▸ **What is being asked**:
Return only those lines of the material that contain "name".

▸ **Data supplied**:
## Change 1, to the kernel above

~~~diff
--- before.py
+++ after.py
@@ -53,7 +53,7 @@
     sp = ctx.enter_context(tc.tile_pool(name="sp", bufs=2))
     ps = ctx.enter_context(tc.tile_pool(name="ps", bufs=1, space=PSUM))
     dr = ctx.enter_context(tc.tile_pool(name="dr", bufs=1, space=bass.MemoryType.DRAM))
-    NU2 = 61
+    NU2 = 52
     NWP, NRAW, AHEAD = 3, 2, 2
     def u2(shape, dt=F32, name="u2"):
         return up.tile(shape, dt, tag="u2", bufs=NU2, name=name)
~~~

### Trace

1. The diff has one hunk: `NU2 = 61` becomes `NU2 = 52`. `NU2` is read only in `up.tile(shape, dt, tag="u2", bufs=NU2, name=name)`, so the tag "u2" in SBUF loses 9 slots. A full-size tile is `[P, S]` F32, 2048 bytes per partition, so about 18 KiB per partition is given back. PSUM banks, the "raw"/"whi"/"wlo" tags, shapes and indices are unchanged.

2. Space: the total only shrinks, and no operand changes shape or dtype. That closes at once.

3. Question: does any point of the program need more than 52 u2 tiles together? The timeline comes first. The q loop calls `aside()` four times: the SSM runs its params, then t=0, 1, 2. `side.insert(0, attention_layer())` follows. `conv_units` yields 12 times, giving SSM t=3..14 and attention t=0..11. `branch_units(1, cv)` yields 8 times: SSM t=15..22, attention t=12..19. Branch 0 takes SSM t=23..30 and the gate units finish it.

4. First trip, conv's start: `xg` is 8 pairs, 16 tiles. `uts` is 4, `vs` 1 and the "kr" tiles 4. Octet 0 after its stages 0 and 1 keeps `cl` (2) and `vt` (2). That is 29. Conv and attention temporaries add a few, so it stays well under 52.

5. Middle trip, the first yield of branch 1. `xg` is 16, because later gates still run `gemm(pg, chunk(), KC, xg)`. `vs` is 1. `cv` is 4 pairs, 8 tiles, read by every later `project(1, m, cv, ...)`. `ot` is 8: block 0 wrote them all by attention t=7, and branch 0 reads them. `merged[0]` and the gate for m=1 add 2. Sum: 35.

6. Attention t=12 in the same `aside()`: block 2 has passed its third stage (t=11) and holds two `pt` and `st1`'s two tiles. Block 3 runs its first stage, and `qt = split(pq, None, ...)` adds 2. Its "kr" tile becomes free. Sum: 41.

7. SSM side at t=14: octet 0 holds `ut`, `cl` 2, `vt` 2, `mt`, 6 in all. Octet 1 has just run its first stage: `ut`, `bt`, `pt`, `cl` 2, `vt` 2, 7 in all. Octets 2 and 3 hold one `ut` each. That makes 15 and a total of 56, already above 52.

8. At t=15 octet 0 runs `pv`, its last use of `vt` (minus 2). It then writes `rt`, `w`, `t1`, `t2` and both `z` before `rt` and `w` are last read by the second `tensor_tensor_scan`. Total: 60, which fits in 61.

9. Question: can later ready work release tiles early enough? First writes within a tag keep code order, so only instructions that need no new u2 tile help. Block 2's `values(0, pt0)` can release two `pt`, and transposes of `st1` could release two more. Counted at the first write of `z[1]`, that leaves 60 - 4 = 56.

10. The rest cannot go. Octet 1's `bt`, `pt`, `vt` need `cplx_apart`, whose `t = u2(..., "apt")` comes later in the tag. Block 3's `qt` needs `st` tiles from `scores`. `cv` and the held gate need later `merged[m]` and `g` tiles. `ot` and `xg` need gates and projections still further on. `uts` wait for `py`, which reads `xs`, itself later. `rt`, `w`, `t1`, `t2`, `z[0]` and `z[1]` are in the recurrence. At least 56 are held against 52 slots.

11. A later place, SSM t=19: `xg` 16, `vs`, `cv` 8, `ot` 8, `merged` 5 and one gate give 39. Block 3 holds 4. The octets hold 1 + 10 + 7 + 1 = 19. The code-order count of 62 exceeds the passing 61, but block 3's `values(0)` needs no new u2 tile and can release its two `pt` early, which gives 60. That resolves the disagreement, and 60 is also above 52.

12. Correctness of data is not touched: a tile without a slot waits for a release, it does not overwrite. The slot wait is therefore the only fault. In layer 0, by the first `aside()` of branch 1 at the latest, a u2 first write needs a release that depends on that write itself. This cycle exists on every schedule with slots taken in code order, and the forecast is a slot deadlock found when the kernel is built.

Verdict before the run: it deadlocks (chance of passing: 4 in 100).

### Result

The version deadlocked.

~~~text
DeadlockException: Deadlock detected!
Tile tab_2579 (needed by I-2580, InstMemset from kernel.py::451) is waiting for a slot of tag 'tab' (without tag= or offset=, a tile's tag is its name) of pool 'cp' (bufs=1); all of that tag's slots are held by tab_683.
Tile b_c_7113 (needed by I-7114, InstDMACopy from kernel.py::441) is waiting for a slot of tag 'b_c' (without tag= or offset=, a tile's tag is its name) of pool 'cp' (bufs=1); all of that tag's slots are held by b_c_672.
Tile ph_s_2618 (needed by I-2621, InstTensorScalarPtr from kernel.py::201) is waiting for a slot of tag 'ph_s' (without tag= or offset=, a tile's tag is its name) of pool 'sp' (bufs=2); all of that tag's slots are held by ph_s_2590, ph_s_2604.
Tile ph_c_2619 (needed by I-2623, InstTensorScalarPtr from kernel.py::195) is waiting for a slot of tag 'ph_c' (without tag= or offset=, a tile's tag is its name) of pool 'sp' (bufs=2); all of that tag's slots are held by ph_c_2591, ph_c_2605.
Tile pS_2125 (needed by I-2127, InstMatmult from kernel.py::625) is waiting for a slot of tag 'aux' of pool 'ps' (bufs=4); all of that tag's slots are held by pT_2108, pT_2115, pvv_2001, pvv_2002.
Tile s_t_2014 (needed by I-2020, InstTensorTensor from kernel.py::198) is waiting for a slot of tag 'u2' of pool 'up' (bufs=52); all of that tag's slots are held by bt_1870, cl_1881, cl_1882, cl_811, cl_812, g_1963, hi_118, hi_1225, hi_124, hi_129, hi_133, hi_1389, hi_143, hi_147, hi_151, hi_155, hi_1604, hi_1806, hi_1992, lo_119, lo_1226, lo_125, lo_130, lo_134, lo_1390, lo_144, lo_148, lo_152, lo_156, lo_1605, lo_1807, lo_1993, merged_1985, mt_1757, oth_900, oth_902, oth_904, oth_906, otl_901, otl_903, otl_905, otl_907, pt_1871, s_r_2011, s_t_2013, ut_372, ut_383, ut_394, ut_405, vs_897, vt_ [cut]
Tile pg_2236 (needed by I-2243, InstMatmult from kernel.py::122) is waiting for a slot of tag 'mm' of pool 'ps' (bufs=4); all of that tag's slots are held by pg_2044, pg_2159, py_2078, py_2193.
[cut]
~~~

▸ **Result of the exercise**:
     sp = ctx.enter_context(tc.tile_pool(name="sp", bufs=2))
     ps = ctx.enter_context(tc.tile_pool(name="ps", bufs=1, space=PSUM))
     dr = ctx.enter_context(tc.tile_pool(name="dr", bufs=1, space=bass.MemoryType.DRAM))
     def u2(shape, dt=F32, name="u2"):
         return up.tile(shape, dt, tag="u2", bufs=NU2, name=name)
1. The diff has one hunk: `NU2 = 61` becomes `NU2 = 52`. `NU2` is read only in `up.tile(shape, dt, tag="u2", bufs=NU2, name=name)`, so the tag "u2" in SBUF loses 9 slots. A full-size tile is `[P, S]` F32, 2048 bytes per partition, so about 18 KiB per partition is given back. PSUM banks, the "raw"/"whi"/"wlo" tags, shapes and indices are unchanged.
Tile tab_2579 (needed by I-2580, InstMemset from kernel.py::451) is waiting for a slot of tag 'tab' (without tag= or offset=, a tile's tag is its name) of pool 'cp' (bufs=1); all of that tag's slots are held by tab_683.
Tile b_c_7113 (needed by I-7114, InstDMACopy from kernel.py::441) is waiting for a slot of tag 'b_c' (without tag= or offset=, a tile's tag is its name) of pool 'cp' (bufs=1); all of that tag's slots are held by b_c_672.
Tile ph_s_2618 (needed by I-2621, InstTensorScalarPtr from kernel.py::201) is waiting for a slot of tag 'ph_s' (without tag= or offset=, a tile's tag is its name) of pool 'sp' (bufs=2); all of that tag's slots are held by ph_s_2590, ph_s_2604.
Tile ph_c_2619 (needed by I-2623, InstTensorScalarPtr from kernel.py::195) is waiting for a slot of tag 'ph_c' (without tag= or offset=, a tile's tag is its name) of pool 'sp' (bufs=2); all of that tag's slots are held by ph_c_2591, ph_c_2605.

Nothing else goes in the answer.